* Assigned task
What is needed is an exact transcription of every record below.

Segment Start: Records for processing

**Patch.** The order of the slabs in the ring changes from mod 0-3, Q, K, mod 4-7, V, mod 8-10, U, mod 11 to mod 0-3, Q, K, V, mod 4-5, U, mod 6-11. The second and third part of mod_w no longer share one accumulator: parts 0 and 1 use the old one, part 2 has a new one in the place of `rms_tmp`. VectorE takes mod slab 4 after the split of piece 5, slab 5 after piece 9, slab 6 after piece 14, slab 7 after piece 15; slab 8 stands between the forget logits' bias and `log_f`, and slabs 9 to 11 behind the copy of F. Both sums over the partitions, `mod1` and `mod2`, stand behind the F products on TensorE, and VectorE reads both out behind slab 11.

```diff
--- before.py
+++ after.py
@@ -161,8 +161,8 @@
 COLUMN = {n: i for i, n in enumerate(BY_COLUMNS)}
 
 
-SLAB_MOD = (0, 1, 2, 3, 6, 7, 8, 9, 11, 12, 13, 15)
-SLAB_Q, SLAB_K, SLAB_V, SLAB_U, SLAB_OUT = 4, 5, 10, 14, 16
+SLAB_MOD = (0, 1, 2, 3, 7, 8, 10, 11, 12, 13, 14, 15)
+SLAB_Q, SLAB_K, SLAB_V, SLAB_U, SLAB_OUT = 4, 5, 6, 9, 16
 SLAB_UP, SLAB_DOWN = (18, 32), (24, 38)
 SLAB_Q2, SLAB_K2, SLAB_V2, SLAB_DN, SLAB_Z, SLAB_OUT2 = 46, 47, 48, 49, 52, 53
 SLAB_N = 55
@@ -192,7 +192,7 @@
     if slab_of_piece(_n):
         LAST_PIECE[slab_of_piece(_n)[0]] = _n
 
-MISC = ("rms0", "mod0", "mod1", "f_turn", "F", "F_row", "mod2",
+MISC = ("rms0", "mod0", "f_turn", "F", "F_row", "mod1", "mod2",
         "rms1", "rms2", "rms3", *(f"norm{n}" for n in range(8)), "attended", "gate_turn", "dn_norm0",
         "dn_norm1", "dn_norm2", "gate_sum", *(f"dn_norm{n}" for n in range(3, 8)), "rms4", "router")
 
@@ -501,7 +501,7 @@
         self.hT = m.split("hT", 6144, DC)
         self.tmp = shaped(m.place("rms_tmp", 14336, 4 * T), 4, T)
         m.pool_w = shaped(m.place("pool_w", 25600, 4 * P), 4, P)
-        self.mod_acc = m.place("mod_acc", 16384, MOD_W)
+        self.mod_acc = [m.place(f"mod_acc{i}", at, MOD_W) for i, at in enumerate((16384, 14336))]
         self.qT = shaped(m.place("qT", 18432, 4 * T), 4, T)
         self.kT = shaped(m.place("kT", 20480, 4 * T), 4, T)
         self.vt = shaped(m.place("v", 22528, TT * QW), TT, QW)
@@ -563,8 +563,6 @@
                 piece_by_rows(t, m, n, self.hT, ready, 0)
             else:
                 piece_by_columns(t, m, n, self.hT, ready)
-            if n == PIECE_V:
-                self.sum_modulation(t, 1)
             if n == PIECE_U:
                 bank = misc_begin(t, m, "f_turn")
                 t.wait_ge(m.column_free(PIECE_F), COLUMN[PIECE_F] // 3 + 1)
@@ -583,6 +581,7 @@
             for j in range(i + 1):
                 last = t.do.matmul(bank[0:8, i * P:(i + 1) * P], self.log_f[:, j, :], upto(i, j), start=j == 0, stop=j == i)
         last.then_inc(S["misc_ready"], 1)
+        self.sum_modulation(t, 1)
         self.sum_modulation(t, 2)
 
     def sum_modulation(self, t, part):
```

Segment End: Records for processing

* Answer below
**Patch.** The order of the slabs in the ring changes from mod 0-3, Q, K, mod 4-7, V, mod 8-10, U, mod 11 to mod 0-3, Q, K, V, mod 4-5, U, mod 6-11. The second and third part of mod_w no longer share one accumulator: parts 0 and 1 use the old one, part 2 has a new one in the place of `rms_tmp`. VectorE takes mod slab 4 after the split of piece 5, slab 5 after piece 9, slab 6 after piece 14, slab 7 after piece 15; slab 8 stands between the forget logits' bias and `log_f`, and slabs 9 to 11 behind the copy of F. Both sums over the partitions, `mod1` and `mod2`, stand behind the F products on TensorE, and VectorE reads both out behind slab 11.

```diff
--- before.py
+++ after.py
@@ -161,8 +161,8 @@
 COLUMN = {n: i for i, n in enumerate(BY_COLUMNS)}
 
 
-SLAB_MOD = (0, 1, 2, 3, 6, 7, 8, 9, 11, 12, 13, 15)
-SLAB_Q, SLAB_K, SLAB_V, SLAB_U, SLAB_OUT = 4, 5, 10, 14, 16
+SLAB_MOD = (0, 1, 2, 3, 7, 8, 10, 11, 12, 13, 14, 15)
+SLAB_Q, SLAB_K, SLAB_V, SLAB_U, SLAB_OUT = 4, 5, 6, 9, 16
 SLAB_UP, SLAB_DOWN = (18, 32), (24, 38)
 SLAB_Q2, SLAB_K2, SLAB_V2, SLAB_DN, SLAB_Z, SLAB_OUT2 = 46, 47, 48, 49, 52, 53
 SLAB_N = 55
@@ -192,7 +192,7 @@
     if slab_of_piece(_n):
         LAST_PIECE[slab_of_piece(_n)[0]] = _n
 
-MISC = ("rms0", "mod0", "mod1", "f_turn", "F", "F_row", "mod2",
+MISC = ("rms0", "mod0", "f_turn", "F", "F_row", "mod1", "mod2",
         "rms1", "rms2", "rms3", *(f"norm{n}" for n in range(8)), "attended", "gate_turn", "dn_norm0",
         "dn_norm1", "dn_norm2", "gate_sum", *(f"dn_norm{n}" for n in range(3, 8)), "rms4", "router")
 
@@ -501,7 +501,7 @@
         self.hT = m.split("hT", 6144, DC)
         self.tmp = shaped(m.place("rms_tmp", 14336, 4 * T), 4, T)
         m.pool_w = shaped(m.place("pool_w", 25600, 4 * P), 4, P)
-        self.mod_acc = m.place("mod_acc", 16384, MOD_W)
+        self.mod_acc = [m.place(f"mod_acc{i}", at, MOD_W) for i, at in enumerate((16384, 14336))]
         self.qT = shaped(m.place("qT", 18432, 4 * T), 4, T)
         self.kT = shaped(m.place("kT", 20480, 4 * T), 4, T)
         self.vt = shaped(m.place("v", 22528, TT * QW), TT, QW)
@@ -563,8 +563,6 @@
                 piece_by_rows(t, m, n, self.hT, ready, 0)
             else:
                 piece_by_columns(t, m, n, self.hT, ready)
-            if n == PIECE_V:
-                self.sum_modulation(t, 1)
             if n == PIECE_U:
                 bank = misc_begin(t, m, "f_turn")
                 t.wait_ge(m.column_free(PIECE_F), COLUMN[PIECE_F] // 3 + 1)
@@ -583,6 +581,7 @@
             for j in range(i + 1):
                 last = t.do.matmul(bank[0:8, i * P:(i + 1) * P], self.log_f[:, j, :], upto(i, j), start=j == 0, stop=j == i)
         last.then_inc(S["misc_ready"], 1)
+        self.sum_modulation(t, 1)
         self.sum_modulation(t, 2)
 
     def sum_modulation(self, t, part):
```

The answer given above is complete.